Available data |
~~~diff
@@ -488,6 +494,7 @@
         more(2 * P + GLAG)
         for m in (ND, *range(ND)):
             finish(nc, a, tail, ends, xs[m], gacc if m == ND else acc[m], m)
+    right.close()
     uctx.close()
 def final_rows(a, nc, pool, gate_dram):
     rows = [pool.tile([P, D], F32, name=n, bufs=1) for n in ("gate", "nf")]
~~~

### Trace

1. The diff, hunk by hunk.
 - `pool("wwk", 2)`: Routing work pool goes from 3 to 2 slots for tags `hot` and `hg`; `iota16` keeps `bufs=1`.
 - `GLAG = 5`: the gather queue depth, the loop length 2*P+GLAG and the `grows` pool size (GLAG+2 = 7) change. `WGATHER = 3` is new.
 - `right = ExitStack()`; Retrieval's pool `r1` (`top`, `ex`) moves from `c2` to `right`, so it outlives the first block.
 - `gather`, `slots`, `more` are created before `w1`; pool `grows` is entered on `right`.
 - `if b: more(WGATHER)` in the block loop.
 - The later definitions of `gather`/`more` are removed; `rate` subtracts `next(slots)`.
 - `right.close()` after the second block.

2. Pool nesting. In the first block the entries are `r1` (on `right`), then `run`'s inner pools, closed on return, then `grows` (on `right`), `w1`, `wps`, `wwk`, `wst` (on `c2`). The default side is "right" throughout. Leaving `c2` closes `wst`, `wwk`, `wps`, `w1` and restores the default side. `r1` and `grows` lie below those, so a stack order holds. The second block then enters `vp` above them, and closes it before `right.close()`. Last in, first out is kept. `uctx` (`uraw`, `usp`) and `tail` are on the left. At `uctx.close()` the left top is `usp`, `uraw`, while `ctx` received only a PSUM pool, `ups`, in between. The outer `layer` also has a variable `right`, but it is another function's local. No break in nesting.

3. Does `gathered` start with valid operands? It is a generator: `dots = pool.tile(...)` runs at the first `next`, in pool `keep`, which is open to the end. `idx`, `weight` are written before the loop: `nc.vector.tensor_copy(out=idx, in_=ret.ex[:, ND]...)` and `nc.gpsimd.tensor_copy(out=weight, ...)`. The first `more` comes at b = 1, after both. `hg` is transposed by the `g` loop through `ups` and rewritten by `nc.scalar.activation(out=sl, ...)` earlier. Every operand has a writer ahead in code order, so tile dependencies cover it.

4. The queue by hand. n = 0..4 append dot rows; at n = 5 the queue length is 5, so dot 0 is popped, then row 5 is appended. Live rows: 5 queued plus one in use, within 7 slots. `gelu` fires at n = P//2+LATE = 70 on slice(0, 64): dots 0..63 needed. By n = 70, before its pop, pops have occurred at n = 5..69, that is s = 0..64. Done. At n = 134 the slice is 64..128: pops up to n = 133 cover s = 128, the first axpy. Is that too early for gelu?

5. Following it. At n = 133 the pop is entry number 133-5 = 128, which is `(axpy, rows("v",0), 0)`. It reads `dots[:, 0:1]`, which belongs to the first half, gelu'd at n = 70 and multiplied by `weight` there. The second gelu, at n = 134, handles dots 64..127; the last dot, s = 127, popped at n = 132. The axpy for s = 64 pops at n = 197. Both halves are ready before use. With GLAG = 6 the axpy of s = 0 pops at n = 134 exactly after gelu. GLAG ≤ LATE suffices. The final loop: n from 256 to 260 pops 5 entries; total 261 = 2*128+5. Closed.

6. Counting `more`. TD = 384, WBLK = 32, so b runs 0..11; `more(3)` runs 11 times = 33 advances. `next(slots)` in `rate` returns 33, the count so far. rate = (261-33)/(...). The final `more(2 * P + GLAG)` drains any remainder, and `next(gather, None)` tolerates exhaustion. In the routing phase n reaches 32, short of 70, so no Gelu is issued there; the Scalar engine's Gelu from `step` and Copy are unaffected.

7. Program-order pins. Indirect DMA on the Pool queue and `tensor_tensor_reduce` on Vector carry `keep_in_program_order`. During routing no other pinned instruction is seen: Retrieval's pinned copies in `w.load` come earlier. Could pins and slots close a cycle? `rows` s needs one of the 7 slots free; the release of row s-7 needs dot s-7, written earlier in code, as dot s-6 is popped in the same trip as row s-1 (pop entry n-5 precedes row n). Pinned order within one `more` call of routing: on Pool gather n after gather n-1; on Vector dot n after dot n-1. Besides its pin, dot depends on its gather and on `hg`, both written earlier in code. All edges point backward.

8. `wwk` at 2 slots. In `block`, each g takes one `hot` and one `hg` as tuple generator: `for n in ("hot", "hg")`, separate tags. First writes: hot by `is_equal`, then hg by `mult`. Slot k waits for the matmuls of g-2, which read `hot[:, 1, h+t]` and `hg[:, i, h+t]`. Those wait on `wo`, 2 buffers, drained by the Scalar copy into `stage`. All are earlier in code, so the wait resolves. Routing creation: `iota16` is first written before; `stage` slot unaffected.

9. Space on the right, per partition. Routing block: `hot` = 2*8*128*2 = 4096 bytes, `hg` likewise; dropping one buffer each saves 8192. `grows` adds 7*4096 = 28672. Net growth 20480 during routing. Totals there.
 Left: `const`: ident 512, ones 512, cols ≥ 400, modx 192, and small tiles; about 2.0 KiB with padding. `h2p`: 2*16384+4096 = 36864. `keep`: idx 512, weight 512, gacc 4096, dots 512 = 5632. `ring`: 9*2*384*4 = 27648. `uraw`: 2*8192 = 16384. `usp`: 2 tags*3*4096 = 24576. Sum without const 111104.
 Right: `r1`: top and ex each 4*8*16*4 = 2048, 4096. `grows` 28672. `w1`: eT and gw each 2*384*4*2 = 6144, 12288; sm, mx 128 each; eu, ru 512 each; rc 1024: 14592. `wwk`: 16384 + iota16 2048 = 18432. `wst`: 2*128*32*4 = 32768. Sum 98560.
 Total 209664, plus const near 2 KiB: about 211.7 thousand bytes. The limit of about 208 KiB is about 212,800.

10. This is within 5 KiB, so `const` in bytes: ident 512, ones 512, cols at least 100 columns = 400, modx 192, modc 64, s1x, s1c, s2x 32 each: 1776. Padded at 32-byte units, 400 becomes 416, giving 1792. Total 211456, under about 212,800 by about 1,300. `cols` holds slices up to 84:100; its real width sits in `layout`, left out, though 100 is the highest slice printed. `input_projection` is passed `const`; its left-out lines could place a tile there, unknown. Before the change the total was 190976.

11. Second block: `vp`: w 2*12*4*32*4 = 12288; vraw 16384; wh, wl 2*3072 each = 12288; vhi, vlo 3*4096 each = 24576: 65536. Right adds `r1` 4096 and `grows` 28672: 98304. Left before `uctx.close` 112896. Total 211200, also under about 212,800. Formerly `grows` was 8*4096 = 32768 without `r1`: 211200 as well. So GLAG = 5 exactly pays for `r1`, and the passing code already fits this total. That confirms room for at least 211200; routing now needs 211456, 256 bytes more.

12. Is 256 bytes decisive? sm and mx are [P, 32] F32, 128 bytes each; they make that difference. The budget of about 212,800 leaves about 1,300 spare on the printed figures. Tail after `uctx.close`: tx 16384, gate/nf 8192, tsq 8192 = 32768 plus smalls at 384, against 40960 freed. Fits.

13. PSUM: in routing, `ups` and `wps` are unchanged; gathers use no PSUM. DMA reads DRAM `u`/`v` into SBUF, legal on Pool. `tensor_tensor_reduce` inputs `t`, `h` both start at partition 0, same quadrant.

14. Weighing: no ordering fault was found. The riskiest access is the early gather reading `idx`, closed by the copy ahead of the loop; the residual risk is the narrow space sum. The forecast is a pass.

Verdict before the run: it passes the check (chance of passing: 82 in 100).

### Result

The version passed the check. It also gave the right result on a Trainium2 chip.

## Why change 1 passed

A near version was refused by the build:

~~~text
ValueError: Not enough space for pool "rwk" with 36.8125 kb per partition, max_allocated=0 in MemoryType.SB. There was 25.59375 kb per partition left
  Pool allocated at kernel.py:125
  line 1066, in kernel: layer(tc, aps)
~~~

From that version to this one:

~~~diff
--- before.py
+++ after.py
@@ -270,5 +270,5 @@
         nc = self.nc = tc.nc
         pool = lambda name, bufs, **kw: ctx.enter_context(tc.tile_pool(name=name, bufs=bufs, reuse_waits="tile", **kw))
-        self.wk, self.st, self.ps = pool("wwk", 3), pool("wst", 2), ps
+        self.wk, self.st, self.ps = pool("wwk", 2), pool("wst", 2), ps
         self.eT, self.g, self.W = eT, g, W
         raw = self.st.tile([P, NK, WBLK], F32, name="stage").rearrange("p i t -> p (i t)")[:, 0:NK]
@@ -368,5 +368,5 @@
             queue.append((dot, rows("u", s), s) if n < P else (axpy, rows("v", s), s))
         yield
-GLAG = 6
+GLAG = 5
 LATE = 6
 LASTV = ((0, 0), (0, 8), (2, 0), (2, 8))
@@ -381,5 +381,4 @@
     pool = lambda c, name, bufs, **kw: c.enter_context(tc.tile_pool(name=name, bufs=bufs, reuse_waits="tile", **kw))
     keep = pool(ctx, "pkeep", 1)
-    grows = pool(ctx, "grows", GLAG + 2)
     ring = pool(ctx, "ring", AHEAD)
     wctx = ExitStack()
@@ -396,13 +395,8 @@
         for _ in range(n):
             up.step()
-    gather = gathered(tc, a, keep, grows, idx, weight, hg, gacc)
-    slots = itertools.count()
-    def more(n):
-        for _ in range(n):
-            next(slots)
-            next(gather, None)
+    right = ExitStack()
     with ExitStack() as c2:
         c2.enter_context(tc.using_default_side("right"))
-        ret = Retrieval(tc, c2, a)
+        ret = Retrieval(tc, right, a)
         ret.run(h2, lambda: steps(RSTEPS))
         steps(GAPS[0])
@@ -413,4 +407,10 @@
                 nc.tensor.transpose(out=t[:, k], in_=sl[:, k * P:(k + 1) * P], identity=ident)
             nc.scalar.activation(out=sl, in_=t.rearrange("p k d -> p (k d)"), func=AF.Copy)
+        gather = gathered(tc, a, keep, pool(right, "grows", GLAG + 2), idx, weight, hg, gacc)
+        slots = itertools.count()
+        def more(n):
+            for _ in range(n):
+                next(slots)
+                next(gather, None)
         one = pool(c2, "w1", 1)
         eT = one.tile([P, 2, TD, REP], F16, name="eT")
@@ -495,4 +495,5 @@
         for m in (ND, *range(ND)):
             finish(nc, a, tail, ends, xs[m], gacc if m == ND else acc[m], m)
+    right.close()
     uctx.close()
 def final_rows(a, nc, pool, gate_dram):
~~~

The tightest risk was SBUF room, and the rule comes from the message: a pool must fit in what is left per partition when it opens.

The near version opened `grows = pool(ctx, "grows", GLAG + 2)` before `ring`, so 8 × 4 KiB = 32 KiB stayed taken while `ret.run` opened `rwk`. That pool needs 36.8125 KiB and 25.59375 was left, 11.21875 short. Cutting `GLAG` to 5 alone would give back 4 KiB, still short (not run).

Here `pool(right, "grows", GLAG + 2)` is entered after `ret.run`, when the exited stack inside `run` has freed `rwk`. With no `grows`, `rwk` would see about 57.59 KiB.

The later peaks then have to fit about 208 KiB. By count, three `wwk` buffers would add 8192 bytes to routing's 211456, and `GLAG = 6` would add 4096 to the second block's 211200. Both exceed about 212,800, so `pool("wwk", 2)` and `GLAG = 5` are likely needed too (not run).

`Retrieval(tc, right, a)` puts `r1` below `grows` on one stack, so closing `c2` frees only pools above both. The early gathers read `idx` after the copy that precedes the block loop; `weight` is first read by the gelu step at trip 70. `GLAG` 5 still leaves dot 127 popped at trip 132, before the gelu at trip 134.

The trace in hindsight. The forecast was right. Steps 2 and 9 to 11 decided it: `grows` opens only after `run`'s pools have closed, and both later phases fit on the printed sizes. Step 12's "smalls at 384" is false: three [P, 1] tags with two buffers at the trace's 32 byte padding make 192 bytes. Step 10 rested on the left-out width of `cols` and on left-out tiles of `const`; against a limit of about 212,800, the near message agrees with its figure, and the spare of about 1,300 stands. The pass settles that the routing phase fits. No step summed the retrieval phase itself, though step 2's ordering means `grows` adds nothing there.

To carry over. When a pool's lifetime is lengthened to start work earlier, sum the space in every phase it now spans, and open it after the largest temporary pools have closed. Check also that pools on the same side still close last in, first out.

Work order | The answer is the lines above between the line holding "Routing work pool" and the line holding "the second block.", inclusive, each written out exactly, and no others.

Response to this exercise |
 - `pool("wwk", 2)`: Routing work pool goes from 3 to 2 slots for tags `hot` and `hg`; `iota16` keeps `bufs=1`.
 - `GLAG = 5`: the gather queue depth, the loop length 2*P+GLAG and the `grows` pool size (GLAG+2 = 7) change. `WGATHER = 3` is new.
 - `right = ExitStack()`; Retrieval's pool `r1` (`top`, `ex`) moves from `c2` to `right`, so it outlives the first block.
 - `gather`, `slots`, `more` are created before `w1`; pool `grows` is entered on `right`.
 - `if b: more(WGATHER)` in the block loop.
 - The later definitions of `gather`/`more` are removed; `rate` subtracts `next(slots)`.
 - `right.close()` after the second block.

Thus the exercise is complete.